> HOW TO COMPLETE THIS TASK:
Keep only the lines from the start of the data through the line containing "nc.vector.tensor_add(FE[:], fv[:, 0:4], fv[:, 4:8])", and output them exactly.

> EXTRACTED INFORMATION:
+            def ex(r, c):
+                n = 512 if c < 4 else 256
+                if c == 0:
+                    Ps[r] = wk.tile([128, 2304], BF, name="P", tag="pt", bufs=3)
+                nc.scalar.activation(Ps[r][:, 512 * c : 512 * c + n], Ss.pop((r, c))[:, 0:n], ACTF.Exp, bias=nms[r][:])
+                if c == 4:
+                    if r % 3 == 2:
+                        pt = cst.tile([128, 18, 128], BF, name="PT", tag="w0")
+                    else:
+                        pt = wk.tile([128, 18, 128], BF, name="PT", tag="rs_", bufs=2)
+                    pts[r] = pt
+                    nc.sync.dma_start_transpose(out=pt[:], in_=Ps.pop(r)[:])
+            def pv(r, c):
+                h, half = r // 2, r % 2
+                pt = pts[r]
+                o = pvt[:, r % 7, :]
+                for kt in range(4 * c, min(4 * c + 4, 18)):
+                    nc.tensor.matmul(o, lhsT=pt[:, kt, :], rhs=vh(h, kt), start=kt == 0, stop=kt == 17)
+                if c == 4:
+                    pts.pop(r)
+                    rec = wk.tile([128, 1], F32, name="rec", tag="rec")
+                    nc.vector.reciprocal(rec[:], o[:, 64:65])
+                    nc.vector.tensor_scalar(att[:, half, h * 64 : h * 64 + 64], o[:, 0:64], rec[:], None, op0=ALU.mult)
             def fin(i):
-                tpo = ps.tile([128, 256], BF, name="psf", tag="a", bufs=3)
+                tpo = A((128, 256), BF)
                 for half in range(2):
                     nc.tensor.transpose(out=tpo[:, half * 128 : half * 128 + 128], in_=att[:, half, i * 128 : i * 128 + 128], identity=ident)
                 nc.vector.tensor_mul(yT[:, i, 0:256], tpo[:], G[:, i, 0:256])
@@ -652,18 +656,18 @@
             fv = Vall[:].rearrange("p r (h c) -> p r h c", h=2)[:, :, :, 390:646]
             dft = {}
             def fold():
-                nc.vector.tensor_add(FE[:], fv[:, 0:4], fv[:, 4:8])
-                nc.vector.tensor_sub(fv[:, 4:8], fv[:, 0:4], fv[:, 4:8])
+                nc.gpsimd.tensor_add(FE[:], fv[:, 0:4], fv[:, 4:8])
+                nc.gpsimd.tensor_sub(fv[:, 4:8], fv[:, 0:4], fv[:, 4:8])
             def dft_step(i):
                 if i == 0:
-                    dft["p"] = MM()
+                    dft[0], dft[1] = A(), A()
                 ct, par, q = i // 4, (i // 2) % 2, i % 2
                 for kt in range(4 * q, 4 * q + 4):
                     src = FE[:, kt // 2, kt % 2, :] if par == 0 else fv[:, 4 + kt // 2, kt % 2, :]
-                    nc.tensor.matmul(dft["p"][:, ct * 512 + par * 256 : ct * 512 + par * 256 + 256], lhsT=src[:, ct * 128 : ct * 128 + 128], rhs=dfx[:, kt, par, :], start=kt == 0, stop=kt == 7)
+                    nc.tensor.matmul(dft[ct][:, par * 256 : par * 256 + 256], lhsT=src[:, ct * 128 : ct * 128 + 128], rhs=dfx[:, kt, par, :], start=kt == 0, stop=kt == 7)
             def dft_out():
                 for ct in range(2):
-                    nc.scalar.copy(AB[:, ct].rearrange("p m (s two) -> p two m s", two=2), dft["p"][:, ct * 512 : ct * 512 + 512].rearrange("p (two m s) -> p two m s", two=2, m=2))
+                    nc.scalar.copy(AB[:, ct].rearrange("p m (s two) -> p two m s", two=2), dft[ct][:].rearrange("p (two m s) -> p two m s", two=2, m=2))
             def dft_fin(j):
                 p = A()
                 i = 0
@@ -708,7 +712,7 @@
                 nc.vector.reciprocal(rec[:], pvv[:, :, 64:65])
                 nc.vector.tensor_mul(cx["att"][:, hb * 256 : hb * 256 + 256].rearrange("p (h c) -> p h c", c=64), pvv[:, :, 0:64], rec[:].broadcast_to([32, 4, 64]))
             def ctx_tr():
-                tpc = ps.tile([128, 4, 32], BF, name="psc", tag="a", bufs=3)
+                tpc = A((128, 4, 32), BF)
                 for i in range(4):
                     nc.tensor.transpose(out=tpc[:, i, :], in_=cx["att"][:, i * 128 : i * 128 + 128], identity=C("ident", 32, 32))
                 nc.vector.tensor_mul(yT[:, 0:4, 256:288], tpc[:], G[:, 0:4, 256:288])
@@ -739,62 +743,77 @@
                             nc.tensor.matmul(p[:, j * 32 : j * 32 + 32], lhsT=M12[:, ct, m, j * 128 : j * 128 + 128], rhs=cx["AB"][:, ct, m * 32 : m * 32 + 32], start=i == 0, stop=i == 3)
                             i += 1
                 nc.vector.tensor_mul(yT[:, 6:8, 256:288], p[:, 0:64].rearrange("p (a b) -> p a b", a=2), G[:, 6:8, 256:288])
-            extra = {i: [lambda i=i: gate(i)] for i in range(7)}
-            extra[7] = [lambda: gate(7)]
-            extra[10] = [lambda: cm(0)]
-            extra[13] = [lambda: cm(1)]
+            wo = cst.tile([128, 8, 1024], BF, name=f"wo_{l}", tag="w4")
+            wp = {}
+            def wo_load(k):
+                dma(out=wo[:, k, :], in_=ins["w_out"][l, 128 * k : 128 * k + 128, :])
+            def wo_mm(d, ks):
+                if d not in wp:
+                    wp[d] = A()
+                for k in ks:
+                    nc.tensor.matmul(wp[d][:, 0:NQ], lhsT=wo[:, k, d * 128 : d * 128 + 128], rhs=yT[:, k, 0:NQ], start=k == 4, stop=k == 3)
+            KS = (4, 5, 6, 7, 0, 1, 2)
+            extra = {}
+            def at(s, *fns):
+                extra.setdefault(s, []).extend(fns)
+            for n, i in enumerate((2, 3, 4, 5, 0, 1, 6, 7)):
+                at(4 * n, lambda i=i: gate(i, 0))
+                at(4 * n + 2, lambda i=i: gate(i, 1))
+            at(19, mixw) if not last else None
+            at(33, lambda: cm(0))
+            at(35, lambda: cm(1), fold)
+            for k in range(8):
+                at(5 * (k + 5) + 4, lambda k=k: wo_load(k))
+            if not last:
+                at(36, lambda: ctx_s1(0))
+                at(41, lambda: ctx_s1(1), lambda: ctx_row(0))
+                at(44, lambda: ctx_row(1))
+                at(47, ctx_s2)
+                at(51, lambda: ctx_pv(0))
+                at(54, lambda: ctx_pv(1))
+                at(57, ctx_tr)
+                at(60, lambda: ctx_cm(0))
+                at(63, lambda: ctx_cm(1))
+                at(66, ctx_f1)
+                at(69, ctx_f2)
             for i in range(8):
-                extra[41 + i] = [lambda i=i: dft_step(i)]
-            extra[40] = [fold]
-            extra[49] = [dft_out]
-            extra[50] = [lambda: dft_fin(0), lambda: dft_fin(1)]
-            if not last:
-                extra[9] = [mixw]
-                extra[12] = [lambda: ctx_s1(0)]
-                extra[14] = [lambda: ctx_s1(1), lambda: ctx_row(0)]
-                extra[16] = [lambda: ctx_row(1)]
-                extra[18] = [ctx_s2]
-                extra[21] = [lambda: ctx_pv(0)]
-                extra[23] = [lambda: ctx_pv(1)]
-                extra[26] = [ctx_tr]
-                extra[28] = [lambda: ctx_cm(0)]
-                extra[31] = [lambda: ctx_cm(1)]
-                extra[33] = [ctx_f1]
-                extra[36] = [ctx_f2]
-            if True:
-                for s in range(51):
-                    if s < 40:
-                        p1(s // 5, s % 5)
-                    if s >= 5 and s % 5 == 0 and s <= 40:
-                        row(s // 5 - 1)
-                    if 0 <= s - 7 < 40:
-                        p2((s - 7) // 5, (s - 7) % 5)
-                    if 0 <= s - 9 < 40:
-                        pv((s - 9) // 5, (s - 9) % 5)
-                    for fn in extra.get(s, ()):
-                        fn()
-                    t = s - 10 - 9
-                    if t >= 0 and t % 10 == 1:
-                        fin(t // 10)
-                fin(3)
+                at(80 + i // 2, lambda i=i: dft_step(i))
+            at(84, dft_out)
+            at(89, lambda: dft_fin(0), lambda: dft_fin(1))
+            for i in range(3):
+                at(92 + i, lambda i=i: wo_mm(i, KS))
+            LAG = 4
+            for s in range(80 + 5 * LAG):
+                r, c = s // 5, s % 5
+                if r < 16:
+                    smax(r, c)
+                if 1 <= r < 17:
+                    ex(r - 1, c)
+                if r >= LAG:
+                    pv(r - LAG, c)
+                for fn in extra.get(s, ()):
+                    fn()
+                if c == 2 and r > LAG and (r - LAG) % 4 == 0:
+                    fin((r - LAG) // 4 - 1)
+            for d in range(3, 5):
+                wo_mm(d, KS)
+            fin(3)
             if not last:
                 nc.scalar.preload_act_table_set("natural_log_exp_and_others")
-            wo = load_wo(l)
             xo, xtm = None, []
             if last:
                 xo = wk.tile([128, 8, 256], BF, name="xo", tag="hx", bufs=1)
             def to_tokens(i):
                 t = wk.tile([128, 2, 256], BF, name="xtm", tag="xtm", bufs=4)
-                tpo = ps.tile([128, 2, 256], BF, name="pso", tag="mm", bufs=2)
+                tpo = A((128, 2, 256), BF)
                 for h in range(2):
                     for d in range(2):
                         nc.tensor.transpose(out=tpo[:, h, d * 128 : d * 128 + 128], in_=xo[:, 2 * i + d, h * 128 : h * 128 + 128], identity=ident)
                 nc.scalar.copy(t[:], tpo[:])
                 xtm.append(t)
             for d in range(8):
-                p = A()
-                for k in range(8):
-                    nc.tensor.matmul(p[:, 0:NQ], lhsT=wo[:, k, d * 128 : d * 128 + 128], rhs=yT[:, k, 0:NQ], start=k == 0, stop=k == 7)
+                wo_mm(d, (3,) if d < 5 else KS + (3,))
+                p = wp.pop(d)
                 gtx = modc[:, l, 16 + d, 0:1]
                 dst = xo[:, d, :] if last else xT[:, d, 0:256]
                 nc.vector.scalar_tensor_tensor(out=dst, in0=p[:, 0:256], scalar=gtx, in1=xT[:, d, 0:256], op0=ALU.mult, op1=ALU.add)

> RESULT FOR THIS EXERCISE:
+            def ex(r, c):
+                n = 512 if c < 4 else 256
+                if c == 0:
+                    Ps[r] = wk.tile([128, 2304], BF, name="P", tag="pt", bufs=3)
+                nc.scalar.activation(Ps[r][:, 512 * c : 512 * c + n], Ss.pop((r, c))[:, 0:n], ACTF.Exp, bias=nms[r][:])
+                if c == 4:
+                    if r % 3 == 2:
+                        pt = cst.tile([128, 18, 128], BF, name="PT", tag="w0")
+                    else:
+                        pt = wk.tile([128, 18, 128], BF, name="PT", tag="rs_", bufs=2)
+                    pts[r] = pt
+                    nc.sync.dma_start_transpose(out=pt[:], in_=Ps.pop(r)[:])
+            def pv(r, c):
+                h, half = r // 2, r % 2
+                pt = pts[r]
+                o = pvt[:, r % 7, :]
+                for kt in range(4 * c, min(4 * c + 4, 18)):
+                    nc.tensor.matmul(o, lhsT=pt[:, kt, :], rhs=vh(h, kt), start=kt == 0, stop=kt == 17)
+                if c == 4:
+                    pts.pop(r)
+                    rec = wk.tile([128, 1], F32, name="rec", tag="rec")
+                    nc.vector.reciprocal(rec[:], o[:, 64:65])
+                    nc.vector.tensor_scalar(att[:, half, h * 64 : h * 64 + 64], o[:, 0:64], rec[:], None, op0=ALU.mult)
             def fin(i):
-                tpo = ps.tile([128, 256], BF, name="psf", tag="a", bufs=3)
+                tpo = A((128, 256), BF)
                 for half in range(2):
                     nc.tensor.transpose(out=tpo[:, half * 128 : half * 128 + 128], in_=att[:, half, i * 128 : i * 128 + 128], identity=ident)
                 nc.vector.tensor_mul(yT[:, i, 0:256], tpo[:], G[:, i, 0:256])
@@ -652,18 +656,18 @@
             fv = Vall[:].rearrange("p r (h c) -> p r h c", h=2)[:, :, :, 390:646]
             dft = {}
             def fold():
-                nc.vector.tensor_add(FE[:], fv[:, 0:4], fv[:, 4:8])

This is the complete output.